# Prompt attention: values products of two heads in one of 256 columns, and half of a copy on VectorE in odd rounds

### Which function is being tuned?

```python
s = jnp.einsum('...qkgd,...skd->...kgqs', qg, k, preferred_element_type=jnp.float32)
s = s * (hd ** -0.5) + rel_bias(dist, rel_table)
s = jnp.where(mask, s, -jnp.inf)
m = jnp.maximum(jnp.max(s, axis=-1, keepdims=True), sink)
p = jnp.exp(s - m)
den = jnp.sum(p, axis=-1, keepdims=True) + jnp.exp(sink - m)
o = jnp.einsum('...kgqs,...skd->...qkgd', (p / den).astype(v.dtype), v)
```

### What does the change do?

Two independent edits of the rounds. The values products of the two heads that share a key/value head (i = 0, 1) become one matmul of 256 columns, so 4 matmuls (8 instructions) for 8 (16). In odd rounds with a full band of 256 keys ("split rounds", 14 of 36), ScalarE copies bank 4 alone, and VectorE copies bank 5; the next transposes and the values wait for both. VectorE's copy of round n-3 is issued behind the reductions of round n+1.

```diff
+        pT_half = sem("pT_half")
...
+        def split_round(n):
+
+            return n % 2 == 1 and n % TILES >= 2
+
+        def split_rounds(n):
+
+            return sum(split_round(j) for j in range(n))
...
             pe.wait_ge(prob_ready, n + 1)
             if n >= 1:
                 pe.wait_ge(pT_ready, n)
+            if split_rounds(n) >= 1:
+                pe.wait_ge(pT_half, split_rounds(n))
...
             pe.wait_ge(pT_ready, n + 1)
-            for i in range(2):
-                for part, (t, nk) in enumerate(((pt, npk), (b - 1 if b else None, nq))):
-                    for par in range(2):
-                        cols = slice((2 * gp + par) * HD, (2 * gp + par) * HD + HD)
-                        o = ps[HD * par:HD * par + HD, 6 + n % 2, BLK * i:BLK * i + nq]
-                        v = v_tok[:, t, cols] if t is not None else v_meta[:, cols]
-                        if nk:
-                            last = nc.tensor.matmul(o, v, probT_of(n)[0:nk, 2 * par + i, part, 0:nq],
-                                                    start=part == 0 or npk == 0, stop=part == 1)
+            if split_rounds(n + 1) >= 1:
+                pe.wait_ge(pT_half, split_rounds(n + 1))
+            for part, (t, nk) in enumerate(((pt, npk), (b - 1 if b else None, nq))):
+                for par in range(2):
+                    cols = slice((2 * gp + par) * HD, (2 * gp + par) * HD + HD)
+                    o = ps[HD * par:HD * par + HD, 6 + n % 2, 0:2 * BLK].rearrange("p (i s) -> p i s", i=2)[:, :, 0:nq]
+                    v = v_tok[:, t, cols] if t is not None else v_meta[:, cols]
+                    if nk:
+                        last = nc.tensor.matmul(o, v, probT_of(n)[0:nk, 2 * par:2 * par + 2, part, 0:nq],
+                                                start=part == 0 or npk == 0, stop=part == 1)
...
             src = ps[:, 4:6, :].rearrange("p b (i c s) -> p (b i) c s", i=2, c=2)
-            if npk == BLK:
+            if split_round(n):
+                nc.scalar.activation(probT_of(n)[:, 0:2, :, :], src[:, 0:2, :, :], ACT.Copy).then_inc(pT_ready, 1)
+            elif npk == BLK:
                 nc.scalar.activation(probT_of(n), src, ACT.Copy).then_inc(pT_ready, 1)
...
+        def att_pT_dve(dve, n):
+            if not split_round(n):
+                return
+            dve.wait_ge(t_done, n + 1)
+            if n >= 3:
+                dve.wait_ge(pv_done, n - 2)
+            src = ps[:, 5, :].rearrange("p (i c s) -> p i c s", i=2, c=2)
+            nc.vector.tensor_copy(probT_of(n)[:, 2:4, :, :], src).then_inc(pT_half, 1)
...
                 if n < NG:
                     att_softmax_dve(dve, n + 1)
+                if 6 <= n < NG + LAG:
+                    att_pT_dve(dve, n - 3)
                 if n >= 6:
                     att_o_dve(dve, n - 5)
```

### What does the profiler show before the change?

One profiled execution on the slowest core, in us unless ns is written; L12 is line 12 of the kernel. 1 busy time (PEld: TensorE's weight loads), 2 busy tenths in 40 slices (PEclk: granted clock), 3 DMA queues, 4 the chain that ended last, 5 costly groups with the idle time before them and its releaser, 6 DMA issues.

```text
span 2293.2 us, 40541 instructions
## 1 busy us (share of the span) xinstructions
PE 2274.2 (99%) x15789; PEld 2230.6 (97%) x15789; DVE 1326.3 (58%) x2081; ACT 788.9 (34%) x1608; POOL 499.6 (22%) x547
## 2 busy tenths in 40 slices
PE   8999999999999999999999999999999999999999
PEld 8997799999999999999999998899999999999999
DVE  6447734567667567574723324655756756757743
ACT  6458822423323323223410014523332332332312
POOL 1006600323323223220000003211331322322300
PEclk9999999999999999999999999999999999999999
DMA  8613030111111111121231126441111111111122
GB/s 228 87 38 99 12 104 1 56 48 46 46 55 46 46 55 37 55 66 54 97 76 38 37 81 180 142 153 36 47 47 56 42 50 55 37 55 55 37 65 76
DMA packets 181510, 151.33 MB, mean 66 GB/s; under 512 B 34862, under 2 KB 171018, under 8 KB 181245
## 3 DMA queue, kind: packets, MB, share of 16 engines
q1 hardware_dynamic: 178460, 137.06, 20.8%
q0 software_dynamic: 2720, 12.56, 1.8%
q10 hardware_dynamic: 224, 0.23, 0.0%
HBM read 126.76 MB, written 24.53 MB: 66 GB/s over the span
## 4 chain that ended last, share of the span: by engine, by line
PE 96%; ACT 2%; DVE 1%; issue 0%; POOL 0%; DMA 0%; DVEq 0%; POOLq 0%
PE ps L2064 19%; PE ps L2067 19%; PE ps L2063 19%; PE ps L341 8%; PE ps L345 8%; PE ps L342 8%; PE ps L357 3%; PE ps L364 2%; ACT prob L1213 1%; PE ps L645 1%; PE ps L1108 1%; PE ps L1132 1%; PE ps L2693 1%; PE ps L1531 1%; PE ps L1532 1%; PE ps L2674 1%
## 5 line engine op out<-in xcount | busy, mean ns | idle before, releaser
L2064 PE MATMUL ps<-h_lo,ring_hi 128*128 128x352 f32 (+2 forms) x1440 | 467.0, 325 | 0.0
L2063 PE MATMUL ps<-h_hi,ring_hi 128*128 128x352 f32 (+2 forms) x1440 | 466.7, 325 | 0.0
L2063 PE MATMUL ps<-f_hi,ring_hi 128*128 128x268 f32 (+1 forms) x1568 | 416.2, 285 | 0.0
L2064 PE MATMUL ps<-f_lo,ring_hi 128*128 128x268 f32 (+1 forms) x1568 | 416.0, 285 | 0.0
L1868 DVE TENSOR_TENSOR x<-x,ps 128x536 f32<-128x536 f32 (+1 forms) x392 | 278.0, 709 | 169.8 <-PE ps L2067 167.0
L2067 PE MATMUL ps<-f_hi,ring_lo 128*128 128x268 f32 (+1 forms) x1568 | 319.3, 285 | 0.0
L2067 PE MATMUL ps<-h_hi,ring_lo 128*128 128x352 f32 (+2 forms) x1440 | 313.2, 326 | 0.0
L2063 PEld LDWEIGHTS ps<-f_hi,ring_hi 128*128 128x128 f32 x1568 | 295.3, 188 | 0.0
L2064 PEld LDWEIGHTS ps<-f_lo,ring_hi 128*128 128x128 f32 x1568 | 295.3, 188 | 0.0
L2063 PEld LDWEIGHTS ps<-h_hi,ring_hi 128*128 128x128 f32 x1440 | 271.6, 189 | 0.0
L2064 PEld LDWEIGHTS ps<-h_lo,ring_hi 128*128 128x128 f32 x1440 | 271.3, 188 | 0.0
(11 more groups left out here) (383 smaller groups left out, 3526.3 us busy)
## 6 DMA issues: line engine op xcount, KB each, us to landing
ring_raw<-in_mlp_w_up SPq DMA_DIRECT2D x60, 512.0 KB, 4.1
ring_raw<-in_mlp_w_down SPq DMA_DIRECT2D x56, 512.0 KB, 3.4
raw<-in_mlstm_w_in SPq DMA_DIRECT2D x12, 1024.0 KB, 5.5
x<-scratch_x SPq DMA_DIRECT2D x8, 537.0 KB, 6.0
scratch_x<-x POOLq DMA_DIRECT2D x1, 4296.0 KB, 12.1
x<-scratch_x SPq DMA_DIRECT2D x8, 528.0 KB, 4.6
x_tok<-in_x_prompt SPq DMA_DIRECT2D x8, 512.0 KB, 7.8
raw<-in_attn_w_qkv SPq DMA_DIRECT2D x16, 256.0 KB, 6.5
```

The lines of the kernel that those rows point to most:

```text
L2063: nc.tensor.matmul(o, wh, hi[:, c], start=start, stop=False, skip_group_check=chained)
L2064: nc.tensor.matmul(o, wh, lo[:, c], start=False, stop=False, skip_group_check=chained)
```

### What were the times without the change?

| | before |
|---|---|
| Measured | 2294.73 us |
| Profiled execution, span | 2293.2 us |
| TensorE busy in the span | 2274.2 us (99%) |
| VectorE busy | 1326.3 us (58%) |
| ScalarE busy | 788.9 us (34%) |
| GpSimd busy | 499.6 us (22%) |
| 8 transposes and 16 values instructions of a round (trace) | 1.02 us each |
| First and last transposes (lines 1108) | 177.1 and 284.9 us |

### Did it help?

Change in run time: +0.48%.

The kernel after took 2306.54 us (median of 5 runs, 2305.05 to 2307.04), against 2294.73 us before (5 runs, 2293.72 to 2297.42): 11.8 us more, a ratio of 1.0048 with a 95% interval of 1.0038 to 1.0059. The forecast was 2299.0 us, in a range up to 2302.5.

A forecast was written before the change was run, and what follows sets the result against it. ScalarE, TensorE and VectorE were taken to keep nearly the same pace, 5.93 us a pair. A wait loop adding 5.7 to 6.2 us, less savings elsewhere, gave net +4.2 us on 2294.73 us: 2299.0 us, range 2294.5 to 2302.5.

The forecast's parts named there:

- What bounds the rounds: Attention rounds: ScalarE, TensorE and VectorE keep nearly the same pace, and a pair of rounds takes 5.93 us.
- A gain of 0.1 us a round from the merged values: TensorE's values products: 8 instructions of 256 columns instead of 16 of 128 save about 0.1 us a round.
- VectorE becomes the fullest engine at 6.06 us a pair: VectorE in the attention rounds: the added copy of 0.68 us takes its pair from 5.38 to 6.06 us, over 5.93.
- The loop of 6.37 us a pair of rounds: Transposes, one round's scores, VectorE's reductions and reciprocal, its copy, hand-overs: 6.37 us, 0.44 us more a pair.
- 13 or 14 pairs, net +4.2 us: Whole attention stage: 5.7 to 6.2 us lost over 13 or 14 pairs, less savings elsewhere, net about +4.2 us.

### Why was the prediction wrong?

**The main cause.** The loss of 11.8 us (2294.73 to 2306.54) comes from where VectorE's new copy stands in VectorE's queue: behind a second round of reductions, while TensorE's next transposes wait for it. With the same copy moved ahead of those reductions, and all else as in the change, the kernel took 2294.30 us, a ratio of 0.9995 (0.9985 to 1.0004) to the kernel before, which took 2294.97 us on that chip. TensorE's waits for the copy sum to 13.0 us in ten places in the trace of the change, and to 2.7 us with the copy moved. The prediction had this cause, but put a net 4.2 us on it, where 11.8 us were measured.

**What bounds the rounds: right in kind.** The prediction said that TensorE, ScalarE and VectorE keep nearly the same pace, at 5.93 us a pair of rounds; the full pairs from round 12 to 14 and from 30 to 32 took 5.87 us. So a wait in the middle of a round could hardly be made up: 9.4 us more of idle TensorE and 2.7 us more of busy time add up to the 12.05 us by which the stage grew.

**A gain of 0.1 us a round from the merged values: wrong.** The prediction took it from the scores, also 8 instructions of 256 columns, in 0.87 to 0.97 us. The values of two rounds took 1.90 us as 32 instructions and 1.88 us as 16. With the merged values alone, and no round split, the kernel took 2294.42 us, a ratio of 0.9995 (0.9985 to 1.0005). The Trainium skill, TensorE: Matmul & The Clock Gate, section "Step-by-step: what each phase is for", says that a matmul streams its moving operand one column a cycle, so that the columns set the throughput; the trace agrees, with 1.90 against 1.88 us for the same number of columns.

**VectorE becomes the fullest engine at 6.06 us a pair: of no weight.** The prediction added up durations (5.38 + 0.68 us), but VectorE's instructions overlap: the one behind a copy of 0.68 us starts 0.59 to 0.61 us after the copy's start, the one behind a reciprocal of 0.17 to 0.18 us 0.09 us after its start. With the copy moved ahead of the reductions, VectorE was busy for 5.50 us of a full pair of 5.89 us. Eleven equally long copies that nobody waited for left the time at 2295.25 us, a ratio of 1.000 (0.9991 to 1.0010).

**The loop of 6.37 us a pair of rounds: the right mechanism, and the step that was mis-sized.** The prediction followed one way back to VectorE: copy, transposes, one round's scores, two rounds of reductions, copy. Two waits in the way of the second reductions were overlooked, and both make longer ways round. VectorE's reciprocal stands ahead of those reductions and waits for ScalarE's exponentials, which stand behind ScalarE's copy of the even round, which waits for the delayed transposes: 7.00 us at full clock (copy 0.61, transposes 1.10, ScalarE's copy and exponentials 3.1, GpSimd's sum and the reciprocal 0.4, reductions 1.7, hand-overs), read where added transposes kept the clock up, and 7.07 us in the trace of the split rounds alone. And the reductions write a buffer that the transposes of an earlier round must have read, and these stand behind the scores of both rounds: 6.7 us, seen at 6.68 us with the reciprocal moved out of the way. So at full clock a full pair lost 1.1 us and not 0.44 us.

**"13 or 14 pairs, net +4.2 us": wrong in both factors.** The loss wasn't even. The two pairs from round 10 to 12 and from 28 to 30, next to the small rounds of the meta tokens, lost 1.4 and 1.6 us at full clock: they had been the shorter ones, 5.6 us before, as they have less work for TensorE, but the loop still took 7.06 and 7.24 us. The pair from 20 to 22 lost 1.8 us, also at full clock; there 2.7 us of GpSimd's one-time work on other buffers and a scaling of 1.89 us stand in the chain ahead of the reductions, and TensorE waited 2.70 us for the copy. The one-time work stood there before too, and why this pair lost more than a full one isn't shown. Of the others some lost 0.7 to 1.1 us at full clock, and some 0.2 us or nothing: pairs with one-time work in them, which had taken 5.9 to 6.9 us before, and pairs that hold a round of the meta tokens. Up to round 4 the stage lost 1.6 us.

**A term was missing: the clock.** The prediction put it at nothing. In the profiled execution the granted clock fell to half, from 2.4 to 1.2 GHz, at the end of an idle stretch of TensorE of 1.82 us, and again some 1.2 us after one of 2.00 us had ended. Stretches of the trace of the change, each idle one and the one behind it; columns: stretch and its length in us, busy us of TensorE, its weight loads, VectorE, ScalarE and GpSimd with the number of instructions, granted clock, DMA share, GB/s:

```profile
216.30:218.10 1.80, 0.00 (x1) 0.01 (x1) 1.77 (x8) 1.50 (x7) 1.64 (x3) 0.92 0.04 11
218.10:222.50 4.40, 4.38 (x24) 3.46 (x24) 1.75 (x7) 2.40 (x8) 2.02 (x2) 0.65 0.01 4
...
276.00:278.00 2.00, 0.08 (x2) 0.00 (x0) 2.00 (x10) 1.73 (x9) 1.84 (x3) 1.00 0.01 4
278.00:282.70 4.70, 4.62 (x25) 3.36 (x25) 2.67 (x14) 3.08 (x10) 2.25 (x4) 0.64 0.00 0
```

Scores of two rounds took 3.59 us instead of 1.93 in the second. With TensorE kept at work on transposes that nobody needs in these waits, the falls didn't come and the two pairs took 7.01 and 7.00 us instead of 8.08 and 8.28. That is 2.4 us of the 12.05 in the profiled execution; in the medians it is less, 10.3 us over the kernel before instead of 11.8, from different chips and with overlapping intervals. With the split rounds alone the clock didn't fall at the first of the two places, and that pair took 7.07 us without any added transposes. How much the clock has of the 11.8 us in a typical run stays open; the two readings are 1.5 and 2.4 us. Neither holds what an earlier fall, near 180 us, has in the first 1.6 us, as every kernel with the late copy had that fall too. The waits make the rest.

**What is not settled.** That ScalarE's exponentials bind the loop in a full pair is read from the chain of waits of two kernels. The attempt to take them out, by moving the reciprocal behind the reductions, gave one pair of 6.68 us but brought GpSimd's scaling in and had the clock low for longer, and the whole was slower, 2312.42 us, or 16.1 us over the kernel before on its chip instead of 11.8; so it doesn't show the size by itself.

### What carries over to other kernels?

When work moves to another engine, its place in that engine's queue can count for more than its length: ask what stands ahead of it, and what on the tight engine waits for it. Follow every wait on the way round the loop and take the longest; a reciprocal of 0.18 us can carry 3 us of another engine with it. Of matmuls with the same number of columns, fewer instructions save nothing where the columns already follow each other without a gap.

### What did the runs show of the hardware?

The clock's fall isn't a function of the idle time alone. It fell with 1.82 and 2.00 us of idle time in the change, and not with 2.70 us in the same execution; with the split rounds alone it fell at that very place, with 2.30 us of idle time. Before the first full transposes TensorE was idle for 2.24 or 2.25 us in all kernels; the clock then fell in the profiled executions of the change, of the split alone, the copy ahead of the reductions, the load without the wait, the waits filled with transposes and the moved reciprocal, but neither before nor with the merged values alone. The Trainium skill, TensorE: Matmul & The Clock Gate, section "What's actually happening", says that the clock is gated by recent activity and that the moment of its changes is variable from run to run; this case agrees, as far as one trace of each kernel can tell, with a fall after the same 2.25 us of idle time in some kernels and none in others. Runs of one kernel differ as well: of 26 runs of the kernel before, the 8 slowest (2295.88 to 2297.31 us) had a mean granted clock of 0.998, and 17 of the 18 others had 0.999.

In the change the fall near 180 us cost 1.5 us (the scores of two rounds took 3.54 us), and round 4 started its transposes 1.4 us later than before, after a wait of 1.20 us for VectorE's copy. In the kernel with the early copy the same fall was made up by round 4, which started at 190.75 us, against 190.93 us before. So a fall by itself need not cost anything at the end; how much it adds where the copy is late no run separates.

___

* EXERCISE INSTRUCTIONS: Working from the entries above, filter out every line that lacks "packets" and copy what remains.

* RESPONSE BOX:
DMA packets 181510, 151.33 MB, mean 66 GB/s; under 512 B 34862, under 2 KB 171018, under 8 KB 181245
## 3 DMA queue, kind: packets, MB, share of 16 engines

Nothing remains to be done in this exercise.